### What to produce
Pull every line of the entries that has the word "check".

(Stored entries)
--------
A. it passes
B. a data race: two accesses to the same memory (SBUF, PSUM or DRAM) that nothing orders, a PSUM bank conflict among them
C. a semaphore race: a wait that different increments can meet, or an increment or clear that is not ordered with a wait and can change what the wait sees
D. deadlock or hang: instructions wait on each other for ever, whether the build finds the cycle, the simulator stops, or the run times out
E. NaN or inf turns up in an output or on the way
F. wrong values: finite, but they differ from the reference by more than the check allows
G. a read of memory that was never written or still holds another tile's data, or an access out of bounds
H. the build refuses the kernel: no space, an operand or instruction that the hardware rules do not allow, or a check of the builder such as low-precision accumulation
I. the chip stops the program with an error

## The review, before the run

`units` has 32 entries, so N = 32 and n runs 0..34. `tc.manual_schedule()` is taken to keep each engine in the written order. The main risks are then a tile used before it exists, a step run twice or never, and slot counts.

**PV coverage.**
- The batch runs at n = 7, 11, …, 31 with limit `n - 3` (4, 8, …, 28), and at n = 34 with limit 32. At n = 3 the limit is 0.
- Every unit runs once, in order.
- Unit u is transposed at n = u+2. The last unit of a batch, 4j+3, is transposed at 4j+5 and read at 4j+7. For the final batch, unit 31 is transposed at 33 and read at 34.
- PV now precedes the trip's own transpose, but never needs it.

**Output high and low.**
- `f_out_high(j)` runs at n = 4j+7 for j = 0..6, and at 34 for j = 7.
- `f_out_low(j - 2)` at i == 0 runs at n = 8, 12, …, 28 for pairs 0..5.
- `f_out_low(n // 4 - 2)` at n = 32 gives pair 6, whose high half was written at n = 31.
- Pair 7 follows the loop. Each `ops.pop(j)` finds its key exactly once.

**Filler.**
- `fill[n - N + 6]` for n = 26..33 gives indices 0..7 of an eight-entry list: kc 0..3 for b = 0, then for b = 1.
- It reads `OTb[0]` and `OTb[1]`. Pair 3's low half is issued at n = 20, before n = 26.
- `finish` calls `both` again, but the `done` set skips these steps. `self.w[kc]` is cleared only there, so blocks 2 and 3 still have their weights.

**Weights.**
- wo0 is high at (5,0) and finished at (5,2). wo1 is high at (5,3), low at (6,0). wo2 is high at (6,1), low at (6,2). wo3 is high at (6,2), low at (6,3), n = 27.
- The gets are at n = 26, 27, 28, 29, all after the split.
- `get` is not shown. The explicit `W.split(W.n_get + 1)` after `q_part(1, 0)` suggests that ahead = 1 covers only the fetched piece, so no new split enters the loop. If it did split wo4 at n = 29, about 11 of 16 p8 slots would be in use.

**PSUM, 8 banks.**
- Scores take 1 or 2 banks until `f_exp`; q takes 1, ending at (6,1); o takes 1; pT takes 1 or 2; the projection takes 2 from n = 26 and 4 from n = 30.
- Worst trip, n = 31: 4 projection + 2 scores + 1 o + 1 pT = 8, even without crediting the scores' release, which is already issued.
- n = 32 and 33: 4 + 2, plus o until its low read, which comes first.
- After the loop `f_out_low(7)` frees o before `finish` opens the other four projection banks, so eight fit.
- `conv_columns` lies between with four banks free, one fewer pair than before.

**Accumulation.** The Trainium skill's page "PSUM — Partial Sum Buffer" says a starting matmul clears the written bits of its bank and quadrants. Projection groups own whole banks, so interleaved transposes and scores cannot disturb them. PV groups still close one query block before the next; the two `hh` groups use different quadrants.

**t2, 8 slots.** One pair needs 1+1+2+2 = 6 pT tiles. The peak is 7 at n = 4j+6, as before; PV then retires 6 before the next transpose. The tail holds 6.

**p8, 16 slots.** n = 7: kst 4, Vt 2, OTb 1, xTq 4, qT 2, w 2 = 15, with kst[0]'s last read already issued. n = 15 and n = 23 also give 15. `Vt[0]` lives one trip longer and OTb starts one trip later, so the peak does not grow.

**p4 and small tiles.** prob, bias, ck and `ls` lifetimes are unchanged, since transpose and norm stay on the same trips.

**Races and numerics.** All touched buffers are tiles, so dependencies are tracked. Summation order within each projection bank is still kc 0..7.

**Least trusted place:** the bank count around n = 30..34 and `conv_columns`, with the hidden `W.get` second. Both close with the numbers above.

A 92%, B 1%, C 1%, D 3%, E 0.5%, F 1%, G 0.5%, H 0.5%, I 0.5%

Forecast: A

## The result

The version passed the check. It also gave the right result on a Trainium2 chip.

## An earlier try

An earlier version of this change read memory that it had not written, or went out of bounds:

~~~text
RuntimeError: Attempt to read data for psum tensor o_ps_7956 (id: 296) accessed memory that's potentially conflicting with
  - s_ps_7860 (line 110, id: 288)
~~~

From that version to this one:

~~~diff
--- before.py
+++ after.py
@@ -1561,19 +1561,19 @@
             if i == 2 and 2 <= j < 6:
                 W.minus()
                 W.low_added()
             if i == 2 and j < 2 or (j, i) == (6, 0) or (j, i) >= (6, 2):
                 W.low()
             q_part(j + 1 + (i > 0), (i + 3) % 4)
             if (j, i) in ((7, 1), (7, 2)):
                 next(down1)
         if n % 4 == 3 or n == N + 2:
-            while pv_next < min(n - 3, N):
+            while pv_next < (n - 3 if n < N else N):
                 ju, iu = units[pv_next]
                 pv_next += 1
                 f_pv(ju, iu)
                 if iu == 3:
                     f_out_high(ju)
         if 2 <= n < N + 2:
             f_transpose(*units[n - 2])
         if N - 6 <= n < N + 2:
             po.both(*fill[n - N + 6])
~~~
--------
### Answer section
F. wrong values: finite, but they differ from the reference by more than the check allows
H. the build refuses the kernel: no space, an operand or instruction that the hardware rules do not allow, or a check of the builder such as low-precision accumulation
The version passed the check. It also gave the right result on a Trainium2 chip.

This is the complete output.